START DATA
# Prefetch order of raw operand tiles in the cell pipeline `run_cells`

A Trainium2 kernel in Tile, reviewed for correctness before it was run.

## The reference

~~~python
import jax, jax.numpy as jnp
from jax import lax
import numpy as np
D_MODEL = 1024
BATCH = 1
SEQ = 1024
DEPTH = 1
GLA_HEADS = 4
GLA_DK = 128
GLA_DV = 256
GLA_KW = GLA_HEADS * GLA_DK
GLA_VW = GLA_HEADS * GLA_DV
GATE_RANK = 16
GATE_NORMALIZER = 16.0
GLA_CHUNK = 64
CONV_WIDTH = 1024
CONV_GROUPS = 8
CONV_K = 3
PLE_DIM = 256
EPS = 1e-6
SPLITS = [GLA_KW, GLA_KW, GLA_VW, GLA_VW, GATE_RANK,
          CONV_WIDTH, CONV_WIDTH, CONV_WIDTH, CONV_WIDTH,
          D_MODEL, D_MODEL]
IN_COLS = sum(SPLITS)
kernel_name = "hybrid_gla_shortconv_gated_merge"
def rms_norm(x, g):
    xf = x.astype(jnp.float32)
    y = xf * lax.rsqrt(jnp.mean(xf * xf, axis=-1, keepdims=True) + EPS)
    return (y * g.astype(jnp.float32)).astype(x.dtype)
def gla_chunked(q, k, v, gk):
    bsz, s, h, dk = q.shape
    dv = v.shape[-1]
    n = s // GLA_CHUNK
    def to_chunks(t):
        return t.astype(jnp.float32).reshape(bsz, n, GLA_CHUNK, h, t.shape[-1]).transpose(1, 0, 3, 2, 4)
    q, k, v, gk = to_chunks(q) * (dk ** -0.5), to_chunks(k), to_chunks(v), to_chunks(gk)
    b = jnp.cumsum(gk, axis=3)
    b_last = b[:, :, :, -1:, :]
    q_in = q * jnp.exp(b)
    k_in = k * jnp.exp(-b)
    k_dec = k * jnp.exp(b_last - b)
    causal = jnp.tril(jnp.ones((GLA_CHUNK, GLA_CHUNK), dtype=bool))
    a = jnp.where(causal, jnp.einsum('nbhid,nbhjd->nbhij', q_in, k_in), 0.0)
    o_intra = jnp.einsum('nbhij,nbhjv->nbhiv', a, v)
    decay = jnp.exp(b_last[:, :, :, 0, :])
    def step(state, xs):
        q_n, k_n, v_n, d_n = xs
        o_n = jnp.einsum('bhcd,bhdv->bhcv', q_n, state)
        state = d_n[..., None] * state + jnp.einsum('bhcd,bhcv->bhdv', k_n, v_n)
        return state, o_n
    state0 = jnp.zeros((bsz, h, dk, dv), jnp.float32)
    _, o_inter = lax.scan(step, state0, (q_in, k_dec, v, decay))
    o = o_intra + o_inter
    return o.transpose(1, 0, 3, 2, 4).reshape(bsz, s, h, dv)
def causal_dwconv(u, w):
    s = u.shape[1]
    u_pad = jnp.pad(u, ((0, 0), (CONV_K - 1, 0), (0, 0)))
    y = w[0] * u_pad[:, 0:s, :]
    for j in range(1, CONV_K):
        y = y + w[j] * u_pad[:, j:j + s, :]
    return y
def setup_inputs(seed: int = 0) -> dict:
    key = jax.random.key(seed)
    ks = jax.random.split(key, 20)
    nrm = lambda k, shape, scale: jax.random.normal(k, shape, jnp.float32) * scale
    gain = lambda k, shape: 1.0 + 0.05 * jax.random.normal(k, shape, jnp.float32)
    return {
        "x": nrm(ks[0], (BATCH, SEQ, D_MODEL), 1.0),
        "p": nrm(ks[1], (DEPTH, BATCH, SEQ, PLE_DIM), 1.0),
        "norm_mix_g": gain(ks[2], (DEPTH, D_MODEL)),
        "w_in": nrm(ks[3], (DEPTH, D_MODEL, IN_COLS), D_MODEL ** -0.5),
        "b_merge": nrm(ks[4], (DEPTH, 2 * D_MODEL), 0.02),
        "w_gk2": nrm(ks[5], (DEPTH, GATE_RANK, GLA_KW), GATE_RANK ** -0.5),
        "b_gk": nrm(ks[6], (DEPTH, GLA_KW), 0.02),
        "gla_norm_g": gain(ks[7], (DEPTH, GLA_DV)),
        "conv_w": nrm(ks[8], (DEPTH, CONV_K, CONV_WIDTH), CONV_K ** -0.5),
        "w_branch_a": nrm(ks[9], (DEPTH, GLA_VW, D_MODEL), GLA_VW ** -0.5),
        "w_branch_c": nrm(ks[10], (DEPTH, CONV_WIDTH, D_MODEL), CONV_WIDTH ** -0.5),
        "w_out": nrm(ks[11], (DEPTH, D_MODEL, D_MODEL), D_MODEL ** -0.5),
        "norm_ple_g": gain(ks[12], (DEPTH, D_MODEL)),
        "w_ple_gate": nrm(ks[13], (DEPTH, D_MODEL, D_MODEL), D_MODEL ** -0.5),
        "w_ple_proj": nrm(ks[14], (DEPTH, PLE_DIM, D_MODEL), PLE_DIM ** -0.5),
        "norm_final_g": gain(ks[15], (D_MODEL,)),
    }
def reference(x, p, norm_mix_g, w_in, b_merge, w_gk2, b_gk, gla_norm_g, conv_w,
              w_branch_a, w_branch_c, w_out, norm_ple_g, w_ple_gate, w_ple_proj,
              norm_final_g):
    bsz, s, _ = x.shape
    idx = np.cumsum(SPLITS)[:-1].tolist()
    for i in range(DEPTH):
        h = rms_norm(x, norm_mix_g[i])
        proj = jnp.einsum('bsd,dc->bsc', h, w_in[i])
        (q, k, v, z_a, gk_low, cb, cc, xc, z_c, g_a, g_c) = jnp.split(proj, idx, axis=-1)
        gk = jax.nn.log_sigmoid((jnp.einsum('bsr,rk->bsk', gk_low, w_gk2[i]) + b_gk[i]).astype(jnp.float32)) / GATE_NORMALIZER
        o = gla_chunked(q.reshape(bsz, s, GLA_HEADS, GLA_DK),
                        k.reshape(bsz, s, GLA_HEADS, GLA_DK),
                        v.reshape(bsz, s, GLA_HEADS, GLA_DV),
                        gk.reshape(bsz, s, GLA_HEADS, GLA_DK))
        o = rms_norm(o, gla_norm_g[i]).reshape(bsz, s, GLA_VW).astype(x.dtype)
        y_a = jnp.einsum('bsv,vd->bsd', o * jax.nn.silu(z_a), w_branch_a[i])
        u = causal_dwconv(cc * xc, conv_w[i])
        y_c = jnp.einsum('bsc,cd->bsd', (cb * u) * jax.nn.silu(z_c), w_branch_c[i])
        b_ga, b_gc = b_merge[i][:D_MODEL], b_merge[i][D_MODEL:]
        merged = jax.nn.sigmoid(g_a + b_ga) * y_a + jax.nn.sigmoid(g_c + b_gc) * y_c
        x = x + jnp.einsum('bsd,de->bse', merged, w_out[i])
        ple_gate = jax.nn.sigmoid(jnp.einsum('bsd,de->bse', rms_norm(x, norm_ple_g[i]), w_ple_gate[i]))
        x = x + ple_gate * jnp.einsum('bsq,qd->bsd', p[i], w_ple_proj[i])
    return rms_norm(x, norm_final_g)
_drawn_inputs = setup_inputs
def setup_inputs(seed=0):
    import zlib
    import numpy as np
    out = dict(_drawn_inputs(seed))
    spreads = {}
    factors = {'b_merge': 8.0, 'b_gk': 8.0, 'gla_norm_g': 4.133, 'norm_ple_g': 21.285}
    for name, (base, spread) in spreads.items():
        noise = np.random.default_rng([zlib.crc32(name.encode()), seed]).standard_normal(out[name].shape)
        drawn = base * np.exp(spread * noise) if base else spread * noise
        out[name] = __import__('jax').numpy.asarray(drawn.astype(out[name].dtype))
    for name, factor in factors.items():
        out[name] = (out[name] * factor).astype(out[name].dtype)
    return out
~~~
END DATA
START DATA
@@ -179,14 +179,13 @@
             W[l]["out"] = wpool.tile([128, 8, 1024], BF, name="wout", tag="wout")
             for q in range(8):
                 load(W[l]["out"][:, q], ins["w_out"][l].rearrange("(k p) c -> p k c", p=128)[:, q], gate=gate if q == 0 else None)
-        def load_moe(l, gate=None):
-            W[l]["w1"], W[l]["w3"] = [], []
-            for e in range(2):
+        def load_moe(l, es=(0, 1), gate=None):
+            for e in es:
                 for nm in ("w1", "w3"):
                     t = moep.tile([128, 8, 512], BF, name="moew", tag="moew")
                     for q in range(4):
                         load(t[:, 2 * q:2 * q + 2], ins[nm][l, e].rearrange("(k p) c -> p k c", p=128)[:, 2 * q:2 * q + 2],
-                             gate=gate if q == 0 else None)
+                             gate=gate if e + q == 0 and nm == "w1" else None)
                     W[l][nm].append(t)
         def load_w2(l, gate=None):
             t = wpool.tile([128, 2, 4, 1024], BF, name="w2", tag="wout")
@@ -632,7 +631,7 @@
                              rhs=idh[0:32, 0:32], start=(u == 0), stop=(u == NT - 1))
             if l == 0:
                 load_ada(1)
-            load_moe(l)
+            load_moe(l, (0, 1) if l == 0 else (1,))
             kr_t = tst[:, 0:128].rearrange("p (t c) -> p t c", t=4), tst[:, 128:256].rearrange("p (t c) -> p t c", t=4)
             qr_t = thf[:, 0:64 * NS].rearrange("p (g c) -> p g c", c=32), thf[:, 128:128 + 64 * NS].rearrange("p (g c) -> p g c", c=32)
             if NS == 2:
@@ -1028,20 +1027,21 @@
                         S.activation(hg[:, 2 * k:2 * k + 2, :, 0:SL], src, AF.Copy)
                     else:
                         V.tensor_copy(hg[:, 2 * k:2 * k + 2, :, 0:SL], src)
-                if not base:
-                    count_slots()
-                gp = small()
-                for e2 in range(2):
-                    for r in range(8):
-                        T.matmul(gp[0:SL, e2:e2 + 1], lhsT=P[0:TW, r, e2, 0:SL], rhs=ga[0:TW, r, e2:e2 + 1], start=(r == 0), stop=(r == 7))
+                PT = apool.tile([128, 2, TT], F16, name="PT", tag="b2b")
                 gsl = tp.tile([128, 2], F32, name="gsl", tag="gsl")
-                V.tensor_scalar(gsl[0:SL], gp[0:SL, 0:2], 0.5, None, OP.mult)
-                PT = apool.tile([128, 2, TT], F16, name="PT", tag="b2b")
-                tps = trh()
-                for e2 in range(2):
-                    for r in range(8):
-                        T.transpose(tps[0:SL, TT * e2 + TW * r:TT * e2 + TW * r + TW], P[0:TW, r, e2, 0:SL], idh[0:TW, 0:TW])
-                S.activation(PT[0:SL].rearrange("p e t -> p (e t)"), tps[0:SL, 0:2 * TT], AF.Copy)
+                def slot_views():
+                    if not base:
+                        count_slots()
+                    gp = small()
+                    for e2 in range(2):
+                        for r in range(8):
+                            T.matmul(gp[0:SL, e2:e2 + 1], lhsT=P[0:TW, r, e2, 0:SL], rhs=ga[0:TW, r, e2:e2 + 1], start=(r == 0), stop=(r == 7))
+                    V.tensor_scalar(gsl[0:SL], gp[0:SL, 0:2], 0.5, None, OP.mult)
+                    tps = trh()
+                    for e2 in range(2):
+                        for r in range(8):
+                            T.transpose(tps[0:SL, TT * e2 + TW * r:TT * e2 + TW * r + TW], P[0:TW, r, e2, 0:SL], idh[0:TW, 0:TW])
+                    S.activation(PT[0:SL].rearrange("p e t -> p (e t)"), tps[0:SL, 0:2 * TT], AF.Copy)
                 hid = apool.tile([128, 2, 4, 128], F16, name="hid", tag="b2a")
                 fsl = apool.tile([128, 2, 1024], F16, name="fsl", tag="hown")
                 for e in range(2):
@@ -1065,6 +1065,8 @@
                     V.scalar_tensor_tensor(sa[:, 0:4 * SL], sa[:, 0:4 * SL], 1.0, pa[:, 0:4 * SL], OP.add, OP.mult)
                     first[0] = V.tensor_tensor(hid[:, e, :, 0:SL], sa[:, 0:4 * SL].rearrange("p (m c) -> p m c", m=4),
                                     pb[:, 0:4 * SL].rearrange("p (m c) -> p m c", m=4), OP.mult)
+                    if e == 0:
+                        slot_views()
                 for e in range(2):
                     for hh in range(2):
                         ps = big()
END DATA
ACTION ITEM.
Proceeding from the line containing "GLA_KW = GLA_HEADS * GLA_DK" through the line containing "q_in = q * jnp.exp(b)", transcribe the lines above exactly, both end lines included.

COMPLETED TASK.
GLA_KW = GLA_HEADS * GLA_DK
GLA_VW = GLA_HEADS * GLA_DV
GATE_RANK = 16
GATE_NORMALIZER = 16.0
GLA_CHUNK = 64
CONV_WIDTH = 1024
CONV_GROUPS = 8
CONV_K = 3
PLE_DIM = 256
EPS = 1e-6
SPLITS = [GLA_KW, GLA_KW, GLA_VW, GLA_VW, GATE_RANK,
          CONV_WIDTH, CONV_WIDTH, CONV_WIDTH, CONV_WIDTH,
          D_MODEL, D_MODEL]
IN_COLS = sum(SPLITS)
kernel_name = "hybrid_gla_shortconv_gated_merge"
def rms_norm(x, g):
    xf = x.astype(jnp.float32)
    y = xf * lax.rsqrt(jnp.mean(xf * xf, axis=-1, keepdims=True) + EPS)
    return (y * g.astype(jnp.float32)).astype(x.dtype)
def gla_chunked(q, k, v, gk):
    bsz, s, h, dk = q.shape
    dv = v.shape[-1]
    n = s // GLA_CHUNK
    def to_chunks(t):
        return t.astype(jnp.float32).reshape(bsz, n, GLA_CHUNK, h, t.shape[-1]).transpose(1, 0, 3, 2, 4)
    q, k, v, gk = to_chunks(q) * (dk ** -0.5), to_chunks(k), to_chunks(v), to_chunks(gk)
    b = jnp.cumsum(gk, axis=3)
    b_last = b[:, :, :, -1:, :]
    q_in = q * jnp.exp(b)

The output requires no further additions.